◆ Prompt
Collect each line of the entries that holds the string "cycle".

Start of Records

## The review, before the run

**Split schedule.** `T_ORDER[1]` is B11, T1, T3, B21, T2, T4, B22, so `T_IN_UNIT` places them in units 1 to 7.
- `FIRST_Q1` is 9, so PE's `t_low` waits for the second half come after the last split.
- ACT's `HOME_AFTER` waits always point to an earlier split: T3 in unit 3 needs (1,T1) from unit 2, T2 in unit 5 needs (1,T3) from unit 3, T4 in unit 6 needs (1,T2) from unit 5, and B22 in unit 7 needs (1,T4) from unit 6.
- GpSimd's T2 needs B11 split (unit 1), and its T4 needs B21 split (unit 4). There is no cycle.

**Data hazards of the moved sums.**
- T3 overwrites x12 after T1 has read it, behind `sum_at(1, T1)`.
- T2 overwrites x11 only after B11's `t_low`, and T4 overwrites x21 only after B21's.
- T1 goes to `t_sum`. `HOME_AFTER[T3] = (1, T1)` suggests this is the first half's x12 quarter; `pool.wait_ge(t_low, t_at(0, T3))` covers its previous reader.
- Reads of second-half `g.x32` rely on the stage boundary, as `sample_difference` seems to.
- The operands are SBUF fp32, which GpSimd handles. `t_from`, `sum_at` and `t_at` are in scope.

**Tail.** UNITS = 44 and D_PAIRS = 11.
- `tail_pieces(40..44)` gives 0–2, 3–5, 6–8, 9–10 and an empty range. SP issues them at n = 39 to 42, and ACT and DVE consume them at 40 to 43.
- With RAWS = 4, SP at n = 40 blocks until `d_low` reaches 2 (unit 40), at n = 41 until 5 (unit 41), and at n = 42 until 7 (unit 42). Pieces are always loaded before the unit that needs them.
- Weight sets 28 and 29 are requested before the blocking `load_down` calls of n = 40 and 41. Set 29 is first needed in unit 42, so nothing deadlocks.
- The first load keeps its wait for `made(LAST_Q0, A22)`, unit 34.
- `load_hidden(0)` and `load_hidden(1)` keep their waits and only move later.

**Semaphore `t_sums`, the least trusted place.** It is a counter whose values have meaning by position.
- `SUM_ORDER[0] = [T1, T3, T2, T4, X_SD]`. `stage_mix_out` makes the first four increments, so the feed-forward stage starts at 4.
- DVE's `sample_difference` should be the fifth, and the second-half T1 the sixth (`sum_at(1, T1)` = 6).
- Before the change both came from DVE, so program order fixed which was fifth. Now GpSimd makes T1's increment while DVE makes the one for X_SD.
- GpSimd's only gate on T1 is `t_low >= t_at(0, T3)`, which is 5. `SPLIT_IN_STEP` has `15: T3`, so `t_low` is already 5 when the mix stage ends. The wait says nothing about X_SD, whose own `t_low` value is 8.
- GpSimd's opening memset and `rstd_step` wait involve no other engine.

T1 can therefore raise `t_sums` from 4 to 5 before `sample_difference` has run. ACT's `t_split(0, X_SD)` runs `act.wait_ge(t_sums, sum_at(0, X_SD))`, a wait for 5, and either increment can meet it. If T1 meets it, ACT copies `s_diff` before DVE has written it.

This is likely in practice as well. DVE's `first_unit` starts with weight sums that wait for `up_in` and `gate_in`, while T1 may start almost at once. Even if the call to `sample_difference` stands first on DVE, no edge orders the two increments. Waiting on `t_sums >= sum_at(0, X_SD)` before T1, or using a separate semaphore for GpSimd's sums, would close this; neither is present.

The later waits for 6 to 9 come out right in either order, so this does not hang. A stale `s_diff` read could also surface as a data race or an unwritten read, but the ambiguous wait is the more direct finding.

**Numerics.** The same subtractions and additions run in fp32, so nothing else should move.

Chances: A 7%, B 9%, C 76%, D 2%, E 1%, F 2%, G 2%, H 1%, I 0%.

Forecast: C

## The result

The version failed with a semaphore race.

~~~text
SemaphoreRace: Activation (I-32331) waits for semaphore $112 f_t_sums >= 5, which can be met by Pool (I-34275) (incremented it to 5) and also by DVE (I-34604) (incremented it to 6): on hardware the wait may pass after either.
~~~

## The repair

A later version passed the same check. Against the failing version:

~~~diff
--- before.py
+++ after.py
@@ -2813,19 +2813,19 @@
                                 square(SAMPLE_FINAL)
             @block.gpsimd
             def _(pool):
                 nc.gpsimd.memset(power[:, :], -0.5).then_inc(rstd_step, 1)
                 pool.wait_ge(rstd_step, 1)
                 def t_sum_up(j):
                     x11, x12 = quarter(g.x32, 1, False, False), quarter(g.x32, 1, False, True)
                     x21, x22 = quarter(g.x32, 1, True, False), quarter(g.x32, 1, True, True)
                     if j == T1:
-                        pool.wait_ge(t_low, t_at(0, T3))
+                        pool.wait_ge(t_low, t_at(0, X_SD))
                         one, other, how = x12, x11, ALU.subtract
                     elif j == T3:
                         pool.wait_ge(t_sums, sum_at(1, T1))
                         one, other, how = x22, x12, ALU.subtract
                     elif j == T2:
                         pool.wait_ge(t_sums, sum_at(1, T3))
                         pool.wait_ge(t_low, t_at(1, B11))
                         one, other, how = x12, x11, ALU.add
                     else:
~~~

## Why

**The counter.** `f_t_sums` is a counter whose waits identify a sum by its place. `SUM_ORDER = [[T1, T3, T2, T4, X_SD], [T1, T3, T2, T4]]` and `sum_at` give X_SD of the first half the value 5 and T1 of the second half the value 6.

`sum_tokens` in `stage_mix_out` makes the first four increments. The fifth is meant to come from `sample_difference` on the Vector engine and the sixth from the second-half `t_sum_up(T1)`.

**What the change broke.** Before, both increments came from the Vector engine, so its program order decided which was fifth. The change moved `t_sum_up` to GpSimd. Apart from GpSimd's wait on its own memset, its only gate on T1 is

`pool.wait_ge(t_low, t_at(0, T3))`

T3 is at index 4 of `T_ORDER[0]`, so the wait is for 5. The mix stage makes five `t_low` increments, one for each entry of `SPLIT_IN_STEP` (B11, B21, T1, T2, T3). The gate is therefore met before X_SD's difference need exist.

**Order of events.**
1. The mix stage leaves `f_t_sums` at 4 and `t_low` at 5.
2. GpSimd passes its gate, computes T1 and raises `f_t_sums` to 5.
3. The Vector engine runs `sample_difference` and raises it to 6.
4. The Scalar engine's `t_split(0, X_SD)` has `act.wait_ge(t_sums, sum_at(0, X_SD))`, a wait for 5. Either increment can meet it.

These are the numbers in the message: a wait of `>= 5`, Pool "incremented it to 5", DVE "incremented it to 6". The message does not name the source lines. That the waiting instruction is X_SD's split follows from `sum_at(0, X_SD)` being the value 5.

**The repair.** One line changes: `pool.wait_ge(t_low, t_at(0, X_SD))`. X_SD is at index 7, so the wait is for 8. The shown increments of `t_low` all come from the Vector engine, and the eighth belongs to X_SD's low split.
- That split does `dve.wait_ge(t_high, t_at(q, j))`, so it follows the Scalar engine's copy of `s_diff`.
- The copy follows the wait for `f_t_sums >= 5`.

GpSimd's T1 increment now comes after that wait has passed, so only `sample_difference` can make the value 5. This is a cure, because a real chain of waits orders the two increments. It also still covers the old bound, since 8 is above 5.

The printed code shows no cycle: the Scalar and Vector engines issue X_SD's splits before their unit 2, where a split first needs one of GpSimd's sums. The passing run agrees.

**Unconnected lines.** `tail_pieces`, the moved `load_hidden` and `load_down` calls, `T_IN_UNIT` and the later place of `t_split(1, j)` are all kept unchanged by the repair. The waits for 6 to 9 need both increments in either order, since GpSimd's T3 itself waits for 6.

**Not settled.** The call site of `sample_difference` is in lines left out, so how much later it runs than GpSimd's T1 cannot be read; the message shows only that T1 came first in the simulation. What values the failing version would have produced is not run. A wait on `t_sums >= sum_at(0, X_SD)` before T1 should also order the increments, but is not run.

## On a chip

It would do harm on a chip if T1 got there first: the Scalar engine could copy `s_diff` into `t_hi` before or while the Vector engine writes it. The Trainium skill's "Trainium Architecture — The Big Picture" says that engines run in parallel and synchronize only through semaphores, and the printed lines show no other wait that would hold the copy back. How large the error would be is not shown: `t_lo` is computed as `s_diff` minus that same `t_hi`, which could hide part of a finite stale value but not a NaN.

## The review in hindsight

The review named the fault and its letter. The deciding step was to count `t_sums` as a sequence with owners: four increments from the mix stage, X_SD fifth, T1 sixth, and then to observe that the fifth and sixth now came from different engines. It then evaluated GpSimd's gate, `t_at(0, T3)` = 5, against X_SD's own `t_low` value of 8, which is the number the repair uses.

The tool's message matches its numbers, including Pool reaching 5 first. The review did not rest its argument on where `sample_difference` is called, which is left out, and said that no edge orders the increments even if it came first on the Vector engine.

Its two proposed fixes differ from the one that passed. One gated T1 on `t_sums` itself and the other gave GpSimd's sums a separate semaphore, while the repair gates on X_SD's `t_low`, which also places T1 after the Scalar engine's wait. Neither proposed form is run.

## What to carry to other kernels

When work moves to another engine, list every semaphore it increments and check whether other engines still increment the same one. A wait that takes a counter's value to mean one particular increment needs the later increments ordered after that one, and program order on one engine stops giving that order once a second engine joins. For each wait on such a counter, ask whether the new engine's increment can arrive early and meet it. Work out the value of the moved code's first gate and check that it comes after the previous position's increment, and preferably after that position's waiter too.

End of Records

◆ Task output
- GpSimd's T2 needs B11 split (unit 1), and its T4 needs B21 split (unit 4). There is no cycle.
The printed code shows no cycle: the Scalar and Vector engines issue X_SD's splits before their unit 2, where a split first needs one of GpSimd's sums. The passing run agrees.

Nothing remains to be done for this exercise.